* Task instructions
In the records that follow, the lines from the one containing "8. Banks 6/7 before the loop. DVE runs" to the one containing "Question: what orders", inclusive, are to be given again exactly.
_____
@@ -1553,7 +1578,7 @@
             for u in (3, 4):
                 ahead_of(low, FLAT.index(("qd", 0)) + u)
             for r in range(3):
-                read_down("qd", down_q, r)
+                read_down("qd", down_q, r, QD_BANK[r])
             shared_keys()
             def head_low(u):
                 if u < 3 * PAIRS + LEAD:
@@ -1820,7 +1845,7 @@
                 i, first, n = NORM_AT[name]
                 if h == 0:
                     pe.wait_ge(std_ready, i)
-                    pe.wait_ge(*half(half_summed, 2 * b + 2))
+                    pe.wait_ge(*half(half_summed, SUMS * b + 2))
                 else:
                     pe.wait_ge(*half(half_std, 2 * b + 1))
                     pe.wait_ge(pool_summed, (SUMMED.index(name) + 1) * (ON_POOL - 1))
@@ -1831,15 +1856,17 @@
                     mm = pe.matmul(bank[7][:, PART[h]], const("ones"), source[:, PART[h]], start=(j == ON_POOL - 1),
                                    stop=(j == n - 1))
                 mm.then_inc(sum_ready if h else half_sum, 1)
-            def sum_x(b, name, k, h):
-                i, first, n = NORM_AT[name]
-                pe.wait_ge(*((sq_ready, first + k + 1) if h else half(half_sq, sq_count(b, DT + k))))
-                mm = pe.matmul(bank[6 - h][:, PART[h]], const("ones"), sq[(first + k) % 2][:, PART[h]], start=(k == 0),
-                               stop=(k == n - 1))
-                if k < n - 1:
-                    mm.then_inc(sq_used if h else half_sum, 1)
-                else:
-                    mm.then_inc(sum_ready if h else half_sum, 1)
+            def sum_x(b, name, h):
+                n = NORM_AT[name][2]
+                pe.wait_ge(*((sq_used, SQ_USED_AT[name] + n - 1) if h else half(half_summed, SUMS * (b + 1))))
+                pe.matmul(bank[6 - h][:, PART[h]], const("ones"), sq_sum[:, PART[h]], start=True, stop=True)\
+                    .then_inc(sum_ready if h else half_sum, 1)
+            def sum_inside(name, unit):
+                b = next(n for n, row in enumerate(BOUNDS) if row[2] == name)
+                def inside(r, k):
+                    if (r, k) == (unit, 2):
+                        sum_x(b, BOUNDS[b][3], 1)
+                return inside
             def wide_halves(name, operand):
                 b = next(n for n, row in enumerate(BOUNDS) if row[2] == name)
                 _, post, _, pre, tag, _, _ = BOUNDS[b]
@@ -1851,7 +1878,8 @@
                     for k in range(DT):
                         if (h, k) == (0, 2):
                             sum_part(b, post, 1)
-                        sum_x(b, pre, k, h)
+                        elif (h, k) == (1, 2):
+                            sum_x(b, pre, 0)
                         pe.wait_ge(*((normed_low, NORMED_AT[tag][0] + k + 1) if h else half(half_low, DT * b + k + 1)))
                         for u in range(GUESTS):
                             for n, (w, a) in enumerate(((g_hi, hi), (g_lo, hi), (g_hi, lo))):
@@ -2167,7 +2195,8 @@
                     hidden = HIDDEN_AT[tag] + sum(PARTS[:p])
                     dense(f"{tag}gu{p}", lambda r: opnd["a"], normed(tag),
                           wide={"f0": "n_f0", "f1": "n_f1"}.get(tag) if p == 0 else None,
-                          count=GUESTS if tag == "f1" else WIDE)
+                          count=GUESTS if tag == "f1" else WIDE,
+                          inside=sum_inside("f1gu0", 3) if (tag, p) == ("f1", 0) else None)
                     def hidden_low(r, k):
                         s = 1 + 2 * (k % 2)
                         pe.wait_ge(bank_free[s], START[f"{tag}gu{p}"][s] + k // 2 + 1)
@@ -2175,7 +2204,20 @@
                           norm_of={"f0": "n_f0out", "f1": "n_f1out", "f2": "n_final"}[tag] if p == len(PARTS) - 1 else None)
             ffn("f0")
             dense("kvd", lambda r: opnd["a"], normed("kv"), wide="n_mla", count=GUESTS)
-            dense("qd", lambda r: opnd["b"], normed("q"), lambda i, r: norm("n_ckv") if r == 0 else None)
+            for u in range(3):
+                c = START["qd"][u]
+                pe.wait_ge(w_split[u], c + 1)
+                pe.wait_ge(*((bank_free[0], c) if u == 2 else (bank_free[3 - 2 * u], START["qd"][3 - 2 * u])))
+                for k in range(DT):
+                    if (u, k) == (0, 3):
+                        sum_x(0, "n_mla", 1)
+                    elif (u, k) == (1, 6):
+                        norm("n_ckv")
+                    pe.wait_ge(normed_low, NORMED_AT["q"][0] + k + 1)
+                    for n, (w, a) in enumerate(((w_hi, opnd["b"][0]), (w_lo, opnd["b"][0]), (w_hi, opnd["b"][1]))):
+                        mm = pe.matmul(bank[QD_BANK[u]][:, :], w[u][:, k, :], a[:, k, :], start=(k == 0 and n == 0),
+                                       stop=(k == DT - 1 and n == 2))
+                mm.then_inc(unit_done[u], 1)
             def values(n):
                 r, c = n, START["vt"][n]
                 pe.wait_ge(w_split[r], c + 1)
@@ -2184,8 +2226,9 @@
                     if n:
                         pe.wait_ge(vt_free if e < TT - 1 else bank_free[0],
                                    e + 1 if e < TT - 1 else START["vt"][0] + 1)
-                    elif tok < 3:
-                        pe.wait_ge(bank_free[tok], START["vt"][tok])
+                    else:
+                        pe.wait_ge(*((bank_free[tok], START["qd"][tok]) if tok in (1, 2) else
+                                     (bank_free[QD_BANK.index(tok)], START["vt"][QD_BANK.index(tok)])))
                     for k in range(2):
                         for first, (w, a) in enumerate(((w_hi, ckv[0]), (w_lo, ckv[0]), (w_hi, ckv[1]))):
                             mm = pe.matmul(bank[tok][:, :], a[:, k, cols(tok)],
_____
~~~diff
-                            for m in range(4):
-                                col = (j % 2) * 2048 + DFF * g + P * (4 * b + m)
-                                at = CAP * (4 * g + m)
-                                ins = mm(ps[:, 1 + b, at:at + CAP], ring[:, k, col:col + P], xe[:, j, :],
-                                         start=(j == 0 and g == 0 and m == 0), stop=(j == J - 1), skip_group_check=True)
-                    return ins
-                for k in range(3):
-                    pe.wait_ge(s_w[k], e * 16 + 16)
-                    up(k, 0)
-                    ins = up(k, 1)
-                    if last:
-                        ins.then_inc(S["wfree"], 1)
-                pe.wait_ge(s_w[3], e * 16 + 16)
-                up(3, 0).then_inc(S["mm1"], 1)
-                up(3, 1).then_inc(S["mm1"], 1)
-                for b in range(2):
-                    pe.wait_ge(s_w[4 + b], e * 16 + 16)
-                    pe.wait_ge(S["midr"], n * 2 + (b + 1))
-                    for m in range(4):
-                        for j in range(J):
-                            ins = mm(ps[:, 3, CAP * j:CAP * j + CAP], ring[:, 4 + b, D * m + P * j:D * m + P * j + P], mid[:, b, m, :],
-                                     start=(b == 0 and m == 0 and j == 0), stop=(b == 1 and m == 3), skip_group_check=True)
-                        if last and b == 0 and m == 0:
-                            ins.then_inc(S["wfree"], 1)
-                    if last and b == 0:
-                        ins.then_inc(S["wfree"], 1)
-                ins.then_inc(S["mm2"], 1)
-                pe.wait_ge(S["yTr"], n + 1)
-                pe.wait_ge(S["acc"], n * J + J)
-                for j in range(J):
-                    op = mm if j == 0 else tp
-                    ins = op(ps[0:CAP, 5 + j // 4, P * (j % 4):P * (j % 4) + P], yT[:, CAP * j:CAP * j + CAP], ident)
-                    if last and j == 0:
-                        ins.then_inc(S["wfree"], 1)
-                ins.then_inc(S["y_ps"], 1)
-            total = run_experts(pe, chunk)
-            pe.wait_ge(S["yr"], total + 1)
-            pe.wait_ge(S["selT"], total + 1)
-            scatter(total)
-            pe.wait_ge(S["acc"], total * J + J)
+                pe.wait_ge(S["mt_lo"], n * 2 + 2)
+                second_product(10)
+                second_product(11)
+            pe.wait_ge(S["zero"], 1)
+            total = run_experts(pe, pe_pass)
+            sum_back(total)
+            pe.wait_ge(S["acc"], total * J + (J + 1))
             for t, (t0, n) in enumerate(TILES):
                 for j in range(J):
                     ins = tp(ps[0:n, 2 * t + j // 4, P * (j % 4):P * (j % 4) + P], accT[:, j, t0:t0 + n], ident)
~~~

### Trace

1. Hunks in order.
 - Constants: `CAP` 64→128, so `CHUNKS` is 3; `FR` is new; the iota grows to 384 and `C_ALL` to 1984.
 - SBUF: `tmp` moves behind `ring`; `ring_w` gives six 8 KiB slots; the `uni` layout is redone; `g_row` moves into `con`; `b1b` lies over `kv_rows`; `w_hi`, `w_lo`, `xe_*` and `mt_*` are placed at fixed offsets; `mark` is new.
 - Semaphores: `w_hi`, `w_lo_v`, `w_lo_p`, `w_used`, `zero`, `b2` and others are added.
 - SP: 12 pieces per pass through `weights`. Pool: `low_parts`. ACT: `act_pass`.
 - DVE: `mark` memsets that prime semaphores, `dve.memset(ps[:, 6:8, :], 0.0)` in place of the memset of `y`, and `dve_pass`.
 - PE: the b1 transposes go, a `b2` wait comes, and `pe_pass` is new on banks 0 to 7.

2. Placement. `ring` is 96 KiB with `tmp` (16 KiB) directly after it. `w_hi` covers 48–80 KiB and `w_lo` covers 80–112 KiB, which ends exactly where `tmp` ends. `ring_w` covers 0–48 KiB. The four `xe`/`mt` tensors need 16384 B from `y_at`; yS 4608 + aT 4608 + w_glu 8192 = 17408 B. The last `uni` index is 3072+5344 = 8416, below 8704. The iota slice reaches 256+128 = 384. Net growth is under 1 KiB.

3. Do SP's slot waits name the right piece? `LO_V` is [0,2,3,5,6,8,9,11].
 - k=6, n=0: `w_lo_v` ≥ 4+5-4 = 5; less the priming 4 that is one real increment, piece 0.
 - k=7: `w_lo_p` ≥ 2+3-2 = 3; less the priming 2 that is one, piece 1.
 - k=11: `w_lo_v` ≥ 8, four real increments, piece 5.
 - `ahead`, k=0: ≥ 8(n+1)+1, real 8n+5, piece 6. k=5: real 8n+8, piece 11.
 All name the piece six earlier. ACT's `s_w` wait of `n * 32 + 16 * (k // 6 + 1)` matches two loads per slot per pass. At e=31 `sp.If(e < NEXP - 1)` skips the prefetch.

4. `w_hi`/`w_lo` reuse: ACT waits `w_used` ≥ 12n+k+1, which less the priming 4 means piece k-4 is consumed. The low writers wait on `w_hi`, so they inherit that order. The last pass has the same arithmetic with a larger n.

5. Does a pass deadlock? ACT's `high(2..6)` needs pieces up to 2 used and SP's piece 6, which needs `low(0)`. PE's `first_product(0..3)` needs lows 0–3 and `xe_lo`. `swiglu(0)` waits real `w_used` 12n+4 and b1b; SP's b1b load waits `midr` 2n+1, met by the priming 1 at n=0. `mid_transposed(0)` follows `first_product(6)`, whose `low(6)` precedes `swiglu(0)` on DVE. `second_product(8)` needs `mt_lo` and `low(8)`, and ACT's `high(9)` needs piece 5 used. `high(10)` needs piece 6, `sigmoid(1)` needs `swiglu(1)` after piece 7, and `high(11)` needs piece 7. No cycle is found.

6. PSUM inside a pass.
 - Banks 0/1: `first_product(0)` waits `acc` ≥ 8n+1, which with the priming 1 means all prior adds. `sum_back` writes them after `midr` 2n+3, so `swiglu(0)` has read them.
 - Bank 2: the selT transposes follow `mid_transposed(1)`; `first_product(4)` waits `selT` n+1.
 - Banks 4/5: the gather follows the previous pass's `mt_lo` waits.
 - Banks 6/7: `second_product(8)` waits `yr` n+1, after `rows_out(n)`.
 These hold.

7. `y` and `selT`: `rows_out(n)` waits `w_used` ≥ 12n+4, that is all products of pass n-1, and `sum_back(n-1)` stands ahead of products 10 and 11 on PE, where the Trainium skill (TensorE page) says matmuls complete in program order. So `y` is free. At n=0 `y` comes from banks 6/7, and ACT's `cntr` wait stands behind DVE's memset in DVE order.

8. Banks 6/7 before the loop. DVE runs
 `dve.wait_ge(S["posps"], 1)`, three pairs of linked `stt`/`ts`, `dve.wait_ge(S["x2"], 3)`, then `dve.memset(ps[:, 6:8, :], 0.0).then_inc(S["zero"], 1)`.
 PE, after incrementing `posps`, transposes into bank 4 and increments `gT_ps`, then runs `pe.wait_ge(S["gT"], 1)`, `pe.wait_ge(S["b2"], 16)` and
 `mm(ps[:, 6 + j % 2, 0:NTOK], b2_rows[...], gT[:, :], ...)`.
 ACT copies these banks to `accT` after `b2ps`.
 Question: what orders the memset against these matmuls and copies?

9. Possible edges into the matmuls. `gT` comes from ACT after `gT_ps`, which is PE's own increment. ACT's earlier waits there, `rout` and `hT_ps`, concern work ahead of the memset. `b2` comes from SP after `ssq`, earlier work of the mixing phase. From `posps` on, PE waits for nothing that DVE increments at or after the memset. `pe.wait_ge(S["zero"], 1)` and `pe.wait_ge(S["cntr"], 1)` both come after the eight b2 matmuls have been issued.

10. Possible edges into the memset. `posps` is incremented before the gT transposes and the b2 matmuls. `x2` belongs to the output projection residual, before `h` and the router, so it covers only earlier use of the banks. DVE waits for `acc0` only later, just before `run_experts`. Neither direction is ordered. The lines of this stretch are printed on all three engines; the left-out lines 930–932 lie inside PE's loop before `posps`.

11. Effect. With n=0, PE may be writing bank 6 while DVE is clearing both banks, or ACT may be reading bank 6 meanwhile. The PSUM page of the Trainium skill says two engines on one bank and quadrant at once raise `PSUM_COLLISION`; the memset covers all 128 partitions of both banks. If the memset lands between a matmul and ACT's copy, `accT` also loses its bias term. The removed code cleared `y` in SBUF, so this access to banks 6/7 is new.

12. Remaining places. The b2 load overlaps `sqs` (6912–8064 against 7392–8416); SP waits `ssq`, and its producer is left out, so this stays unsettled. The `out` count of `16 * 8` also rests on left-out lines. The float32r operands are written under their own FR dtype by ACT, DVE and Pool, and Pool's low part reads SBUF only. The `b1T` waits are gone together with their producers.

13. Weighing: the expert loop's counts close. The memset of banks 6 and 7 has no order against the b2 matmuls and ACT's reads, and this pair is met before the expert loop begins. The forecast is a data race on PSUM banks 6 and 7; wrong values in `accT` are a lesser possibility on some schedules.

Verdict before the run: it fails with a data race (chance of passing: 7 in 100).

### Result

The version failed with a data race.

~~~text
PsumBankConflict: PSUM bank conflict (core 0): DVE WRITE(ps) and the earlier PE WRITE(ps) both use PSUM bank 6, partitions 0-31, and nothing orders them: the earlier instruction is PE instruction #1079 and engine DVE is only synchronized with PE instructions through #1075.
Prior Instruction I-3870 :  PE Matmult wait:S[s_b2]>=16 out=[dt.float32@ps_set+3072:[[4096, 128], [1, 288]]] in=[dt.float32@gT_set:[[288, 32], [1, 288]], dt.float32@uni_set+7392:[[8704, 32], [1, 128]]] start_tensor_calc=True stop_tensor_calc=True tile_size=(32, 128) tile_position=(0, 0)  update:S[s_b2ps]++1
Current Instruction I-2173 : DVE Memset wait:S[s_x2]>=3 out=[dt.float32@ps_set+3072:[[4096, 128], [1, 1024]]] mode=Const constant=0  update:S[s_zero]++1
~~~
_____
* Result
8. Banks 6/7 before the loop. DVE runs
 `dve.wait_ge(S["posps"], 1)`, three pairs of linked `stt`/`ts`, `dve.wait_ge(S["x2"], 3)`, then `dve.memset(ps[:, 6:8, :], 0.0).then_inc(S["zero"], 1)`.
 PE, after incrementing `posps`, transposes into bank 4 and increments `gT_ps`, then runs `pe.wait_ge(S["gT"], 1)`, `pe.wait_ge(S["b2"], 16)` and
 `mm(ps[:, 6 + j % 2, 0:NTOK], b2_rows[...], gT[:, :], ...)`.
 ACT copies these banks to `accT` after `b2ps`.
 Question: what orders the memset against these matmuls and copies?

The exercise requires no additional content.